**WHAT TO PRODUCE**
Whenever a line of the listing contains the string "ysqb", return that line.
TASK INPUTS section start
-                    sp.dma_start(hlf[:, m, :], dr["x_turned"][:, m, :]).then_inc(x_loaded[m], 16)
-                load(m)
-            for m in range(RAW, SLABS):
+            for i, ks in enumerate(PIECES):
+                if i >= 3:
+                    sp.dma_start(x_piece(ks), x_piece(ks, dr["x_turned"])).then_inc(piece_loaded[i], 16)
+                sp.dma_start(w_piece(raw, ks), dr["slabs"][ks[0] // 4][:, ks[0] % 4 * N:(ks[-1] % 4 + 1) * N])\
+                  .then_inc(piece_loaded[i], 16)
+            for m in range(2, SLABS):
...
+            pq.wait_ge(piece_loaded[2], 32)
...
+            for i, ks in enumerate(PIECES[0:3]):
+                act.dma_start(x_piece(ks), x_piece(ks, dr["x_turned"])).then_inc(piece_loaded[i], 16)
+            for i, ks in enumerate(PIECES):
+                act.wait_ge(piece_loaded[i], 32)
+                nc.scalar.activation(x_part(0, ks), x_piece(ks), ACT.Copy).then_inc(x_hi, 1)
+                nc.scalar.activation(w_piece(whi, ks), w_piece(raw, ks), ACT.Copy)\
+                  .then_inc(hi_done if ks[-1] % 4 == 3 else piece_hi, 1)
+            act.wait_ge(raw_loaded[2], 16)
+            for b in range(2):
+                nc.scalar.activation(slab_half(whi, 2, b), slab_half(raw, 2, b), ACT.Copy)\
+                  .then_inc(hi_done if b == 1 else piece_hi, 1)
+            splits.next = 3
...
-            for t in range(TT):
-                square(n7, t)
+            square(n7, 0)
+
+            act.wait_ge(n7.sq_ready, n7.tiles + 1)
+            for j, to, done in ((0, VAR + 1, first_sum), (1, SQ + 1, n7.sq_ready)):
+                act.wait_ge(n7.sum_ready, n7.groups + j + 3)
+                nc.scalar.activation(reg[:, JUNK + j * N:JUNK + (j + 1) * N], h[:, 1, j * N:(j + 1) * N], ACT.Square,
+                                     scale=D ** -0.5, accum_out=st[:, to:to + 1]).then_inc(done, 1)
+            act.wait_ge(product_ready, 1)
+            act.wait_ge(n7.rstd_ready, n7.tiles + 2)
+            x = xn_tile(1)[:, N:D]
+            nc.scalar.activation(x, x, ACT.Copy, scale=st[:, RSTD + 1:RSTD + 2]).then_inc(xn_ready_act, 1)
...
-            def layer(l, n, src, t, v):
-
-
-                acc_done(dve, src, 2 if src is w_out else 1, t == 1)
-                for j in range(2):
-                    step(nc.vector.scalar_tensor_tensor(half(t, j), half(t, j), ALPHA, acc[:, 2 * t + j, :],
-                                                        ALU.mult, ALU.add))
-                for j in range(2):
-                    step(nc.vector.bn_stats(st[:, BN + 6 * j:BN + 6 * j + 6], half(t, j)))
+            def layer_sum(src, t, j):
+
TASK INPUTS section end
TASK INPUTS section start
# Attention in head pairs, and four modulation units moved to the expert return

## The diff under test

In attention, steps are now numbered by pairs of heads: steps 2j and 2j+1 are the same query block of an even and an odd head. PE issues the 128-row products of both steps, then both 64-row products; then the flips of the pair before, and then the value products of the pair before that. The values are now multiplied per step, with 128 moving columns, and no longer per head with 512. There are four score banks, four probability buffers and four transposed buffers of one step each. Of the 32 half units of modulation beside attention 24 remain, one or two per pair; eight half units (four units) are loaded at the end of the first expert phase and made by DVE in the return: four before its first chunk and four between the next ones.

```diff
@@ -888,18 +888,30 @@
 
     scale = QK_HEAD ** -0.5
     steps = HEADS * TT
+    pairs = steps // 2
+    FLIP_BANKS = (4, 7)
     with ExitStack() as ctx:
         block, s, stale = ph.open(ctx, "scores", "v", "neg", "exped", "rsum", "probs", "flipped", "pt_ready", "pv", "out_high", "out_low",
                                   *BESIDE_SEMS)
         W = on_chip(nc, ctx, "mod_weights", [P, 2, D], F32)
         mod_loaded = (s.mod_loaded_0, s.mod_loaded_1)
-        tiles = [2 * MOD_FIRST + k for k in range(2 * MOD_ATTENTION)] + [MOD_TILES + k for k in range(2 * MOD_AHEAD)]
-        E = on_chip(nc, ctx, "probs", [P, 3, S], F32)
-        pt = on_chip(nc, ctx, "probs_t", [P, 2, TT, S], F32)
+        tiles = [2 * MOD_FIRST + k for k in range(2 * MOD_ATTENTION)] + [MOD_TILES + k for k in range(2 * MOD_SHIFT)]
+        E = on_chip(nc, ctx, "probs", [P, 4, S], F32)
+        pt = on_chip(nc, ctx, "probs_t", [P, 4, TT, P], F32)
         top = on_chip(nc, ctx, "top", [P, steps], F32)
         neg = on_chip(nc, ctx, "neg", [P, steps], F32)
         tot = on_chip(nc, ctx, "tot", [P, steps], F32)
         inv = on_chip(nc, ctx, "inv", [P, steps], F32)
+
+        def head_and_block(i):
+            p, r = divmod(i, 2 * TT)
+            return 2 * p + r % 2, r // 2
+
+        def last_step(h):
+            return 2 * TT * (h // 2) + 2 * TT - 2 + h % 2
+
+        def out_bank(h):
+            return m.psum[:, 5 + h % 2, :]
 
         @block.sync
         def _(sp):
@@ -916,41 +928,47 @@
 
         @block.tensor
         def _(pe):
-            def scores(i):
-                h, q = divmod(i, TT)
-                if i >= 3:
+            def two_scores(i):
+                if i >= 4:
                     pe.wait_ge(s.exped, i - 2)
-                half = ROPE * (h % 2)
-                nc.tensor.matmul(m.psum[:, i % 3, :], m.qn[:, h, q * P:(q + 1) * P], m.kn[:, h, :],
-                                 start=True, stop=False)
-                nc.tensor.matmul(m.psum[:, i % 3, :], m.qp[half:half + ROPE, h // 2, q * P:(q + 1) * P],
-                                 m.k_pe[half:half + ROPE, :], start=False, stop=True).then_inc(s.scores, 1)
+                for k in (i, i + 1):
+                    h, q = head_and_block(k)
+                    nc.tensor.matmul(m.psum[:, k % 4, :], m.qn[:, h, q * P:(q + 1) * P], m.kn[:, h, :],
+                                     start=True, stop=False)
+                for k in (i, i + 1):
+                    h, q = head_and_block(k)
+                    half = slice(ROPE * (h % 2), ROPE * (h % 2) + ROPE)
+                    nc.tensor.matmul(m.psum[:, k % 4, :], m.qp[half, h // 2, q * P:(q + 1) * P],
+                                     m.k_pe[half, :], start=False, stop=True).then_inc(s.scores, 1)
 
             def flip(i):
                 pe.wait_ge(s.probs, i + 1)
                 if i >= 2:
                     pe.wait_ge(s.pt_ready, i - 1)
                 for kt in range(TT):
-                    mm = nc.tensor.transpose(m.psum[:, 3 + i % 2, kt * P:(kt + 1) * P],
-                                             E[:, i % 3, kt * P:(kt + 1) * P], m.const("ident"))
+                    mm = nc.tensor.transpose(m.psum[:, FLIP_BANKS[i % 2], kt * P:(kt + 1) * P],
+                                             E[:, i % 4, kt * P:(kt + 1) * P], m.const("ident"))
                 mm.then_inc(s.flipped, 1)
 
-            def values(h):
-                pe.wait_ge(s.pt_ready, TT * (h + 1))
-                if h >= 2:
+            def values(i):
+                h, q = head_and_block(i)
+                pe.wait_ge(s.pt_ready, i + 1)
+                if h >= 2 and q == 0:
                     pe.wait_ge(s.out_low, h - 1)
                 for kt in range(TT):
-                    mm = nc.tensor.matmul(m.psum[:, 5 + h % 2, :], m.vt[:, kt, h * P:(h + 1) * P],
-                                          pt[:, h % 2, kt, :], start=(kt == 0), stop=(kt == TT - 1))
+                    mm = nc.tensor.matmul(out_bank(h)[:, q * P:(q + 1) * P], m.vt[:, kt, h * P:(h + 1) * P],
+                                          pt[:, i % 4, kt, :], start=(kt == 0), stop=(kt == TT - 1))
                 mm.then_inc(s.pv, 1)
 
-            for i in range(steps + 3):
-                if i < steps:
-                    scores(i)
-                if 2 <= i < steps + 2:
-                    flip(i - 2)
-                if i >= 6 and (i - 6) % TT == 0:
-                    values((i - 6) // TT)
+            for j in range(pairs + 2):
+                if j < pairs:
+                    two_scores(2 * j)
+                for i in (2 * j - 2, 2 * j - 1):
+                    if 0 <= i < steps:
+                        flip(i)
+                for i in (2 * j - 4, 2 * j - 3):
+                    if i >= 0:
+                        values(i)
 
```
TASK INPUTS section end
TASK INPUTS section start
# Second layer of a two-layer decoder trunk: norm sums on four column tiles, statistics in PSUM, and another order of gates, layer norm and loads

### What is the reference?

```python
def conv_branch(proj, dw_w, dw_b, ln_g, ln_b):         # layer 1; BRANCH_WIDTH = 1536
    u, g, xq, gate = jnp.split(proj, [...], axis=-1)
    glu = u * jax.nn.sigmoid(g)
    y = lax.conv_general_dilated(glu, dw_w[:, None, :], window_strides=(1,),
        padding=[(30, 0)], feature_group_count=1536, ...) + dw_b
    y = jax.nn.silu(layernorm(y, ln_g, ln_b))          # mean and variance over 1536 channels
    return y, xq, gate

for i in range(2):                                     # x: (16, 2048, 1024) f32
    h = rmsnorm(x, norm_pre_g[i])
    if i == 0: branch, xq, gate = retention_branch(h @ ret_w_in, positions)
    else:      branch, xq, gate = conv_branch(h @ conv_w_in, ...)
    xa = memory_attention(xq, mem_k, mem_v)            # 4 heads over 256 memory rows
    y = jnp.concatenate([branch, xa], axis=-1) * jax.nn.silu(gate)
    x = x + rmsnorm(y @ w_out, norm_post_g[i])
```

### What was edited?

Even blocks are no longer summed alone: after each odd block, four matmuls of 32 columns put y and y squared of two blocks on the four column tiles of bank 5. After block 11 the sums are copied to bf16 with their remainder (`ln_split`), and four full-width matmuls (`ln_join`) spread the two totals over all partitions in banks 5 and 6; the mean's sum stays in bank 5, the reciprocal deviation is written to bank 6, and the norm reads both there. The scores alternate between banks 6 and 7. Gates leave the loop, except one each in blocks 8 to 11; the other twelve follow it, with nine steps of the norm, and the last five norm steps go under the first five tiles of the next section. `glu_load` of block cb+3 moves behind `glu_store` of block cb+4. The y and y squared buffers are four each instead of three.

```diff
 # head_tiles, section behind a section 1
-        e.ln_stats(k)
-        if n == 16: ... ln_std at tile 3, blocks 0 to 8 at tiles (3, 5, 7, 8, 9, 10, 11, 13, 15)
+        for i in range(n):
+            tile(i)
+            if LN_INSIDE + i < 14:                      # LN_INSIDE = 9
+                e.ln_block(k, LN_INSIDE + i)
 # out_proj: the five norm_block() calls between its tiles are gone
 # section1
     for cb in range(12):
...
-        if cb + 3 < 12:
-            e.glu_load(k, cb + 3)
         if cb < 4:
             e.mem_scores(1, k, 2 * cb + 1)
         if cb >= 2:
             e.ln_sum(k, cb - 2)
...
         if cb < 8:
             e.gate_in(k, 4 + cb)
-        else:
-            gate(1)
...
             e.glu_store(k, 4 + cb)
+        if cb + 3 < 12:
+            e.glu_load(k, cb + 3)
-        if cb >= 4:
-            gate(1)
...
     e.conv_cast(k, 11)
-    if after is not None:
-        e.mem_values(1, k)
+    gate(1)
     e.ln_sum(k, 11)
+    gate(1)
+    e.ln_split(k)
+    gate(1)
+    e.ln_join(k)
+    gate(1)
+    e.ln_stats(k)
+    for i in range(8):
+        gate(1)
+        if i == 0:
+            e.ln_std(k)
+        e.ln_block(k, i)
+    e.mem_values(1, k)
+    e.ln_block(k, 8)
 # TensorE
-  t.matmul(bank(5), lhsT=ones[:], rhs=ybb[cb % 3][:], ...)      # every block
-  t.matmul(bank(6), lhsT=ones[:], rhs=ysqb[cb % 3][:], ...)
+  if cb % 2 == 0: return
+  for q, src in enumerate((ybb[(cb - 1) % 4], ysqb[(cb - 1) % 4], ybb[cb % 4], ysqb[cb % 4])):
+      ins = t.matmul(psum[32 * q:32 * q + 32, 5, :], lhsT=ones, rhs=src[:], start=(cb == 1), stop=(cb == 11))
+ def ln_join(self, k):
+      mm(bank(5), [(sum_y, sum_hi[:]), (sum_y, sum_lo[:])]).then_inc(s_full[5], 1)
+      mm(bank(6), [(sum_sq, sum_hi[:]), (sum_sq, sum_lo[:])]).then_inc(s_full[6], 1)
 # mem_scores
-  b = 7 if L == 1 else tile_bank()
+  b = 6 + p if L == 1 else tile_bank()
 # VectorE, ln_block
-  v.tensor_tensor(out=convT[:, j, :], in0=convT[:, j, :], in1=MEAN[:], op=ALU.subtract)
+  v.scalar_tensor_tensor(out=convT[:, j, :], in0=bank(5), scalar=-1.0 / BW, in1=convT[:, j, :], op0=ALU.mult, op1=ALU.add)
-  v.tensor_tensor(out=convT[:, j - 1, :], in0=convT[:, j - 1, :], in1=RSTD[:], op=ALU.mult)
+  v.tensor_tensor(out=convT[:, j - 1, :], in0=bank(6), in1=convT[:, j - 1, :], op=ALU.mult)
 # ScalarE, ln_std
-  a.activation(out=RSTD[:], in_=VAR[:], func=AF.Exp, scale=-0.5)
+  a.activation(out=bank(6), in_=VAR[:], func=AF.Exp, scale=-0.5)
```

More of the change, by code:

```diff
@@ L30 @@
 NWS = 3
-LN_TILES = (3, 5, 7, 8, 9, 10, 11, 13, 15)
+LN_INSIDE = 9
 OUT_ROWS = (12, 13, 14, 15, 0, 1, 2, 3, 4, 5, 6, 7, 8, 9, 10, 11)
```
TASK INPUTS section end
**PROBLEM SOLUTION**
-  t.matmul(bank(6), lhsT=ones[:], rhs=ysqb[cb % 3][:], ...)
+  for q, src in enumerate((ybb[(cb - 1) % 4], ysqb[(cb - 1) % 4], ybb[cb % 4], ysqb[cb % 4])):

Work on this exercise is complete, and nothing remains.